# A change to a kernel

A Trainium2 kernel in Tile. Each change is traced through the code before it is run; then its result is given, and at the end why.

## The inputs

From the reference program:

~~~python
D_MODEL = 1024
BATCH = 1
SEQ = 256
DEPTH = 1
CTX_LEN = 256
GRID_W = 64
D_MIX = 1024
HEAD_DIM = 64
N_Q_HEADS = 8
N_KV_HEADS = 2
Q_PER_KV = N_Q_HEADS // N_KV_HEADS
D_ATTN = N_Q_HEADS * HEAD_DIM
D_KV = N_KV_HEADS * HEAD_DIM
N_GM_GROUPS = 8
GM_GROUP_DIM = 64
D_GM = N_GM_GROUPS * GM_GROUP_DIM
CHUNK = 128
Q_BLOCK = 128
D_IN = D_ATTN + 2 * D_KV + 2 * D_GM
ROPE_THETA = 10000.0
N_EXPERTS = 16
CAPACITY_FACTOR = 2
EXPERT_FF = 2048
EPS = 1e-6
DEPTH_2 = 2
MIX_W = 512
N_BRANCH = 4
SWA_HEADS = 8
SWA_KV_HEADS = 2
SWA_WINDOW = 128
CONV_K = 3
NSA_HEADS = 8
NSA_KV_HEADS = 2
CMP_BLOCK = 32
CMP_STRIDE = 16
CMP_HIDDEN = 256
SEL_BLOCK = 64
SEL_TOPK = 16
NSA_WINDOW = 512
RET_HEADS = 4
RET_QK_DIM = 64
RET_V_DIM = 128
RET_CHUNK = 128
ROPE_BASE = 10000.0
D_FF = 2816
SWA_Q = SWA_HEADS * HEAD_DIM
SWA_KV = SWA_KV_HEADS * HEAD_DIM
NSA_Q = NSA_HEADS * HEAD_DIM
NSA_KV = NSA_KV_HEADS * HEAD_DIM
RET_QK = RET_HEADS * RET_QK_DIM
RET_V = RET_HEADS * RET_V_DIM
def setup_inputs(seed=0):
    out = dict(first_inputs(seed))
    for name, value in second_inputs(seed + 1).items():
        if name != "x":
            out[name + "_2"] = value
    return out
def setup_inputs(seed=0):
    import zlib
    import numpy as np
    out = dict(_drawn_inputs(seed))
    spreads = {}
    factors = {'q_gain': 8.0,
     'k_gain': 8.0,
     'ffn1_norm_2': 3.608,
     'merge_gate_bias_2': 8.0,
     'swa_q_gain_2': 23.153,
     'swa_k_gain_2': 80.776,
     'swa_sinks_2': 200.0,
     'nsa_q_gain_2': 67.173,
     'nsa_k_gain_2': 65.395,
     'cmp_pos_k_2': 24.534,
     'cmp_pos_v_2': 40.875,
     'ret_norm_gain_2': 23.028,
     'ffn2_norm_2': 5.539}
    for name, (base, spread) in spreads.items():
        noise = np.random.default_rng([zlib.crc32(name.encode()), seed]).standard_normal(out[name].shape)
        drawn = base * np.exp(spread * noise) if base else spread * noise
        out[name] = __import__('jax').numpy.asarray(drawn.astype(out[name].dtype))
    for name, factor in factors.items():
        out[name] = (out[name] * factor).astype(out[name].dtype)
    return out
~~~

----

#### EXERCISE
A word-for-word copy of the data is what should be returned.

#### TASK ANSWER
# A change to a kernel

A Trainium2 kernel in Tile. Each change is traced through the code before it is run; then its result is given, and at the end why.

## The inputs

From the reference program:

~~~python
D_MODEL = 1024
BATCH = 1
SEQ = 256
DEPTH = 1
CTX_LEN = 256
GRID_W = 64
D_MIX = 1024
HEAD_DIM = 64
N_Q_HEADS = 8
N_KV_HEADS = 2
Q_PER_KV = N_Q_HEADS // N_KV_HEADS
D_ATTN = N_Q_HEADS * HEAD_DIM
D_KV = N_KV_HEADS * HEAD_DIM
N_GM_GROUPS = 8
GM_GROUP_DIM = 64
D_GM = N_GM_GROUPS * GM_GROUP_DIM
CHUNK = 128
Q_BLOCK = 128
D_IN = D_ATTN + 2 * D_KV + 2 * D_GM
ROPE_THETA = 10000.0
N_EXPERTS = 16
CAPACITY_FACTOR = 2
EXPERT_FF = 2048
EPS = 1e-6
DEPTH_2 = 2
MIX_W = 512
N_BRANCH = 4
SWA_HEADS = 8
SWA_KV_HEADS = 2
SWA_WINDOW = 128
CONV_K = 3
NSA_HEADS = 8
NSA_KV_HEADS = 2
CMP_BLOCK = 32
CMP_STRIDE = 16
CMP_HIDDEN = 256
SEL_BLOCK = 64
SEL_TOPK = 16
NSA_WINDOW = 512
RET_HEADS = 4
RET_QK_DIM = 64
RET_V_DIM = 128
RET_CHUNK = 128
ROPE_BASE = 10000.0
D_FF = 2816
SWA_Q = SWA_HEADS * HEAD_DIM
SWA_KV = SWA_KV_HEADS * HEAD_DIM
NSA_Q = NSA_HEADS * HEAD_DIM
NSA_KV = NSA_KV_HEADS * HEAD_DIM
RET_QK = RET_HEADS * RET_QK_DIM
RET_V = RET_HEADS * RET_V_DIM
def setup_inputs(seed=0):
    out = dict(first_inputs(seed))
    for name, value in second_inputs(seed + 1).items():
        if name != "x":
            out[name + "_2"] = value
    return out
def setup_inputs(seed=0):
    import zlib
    import numpy as np
    out = dict(_drawn_inputs(seed))
    spreads = {}
    factors = {'q_gain': 8.0,
     'k_gain': 8.0,
     'ffn1_norm_2': 3.608,
     'merge_gate_bias_2': 8.0,
     'swa_q_gain_2': 23.153,
     'swa_k_gain_2': 80.776,
     'swa_sinks_2': 200.0,
     'nsa_q_gain_2': 67.173,
     'nsa_k_gain_2': 65.395,
     'cmp_pos_k_2': 24.534,
     'cmp_pos_v_2': 40.875,
     'ret_norm_gain_2': 23.028,
     'ffn2_norm_2': 5.539}
    for name, (base, spread) in spreads.items():
        noise = np.random.default_rng([zlib.crc32(name.encode()), seed]).standard_normal(out[name].shape)
        drawn = base * np.exp(spread * noise) if base else spread * noise
        out[name] = __import__('jax').numpy.asarray(drawn.astype(out[name].dtype))
    for name, factor in factors.items():
        out[name] = (out[name] * factor).astype(out[name].dtype)
    return out
~~~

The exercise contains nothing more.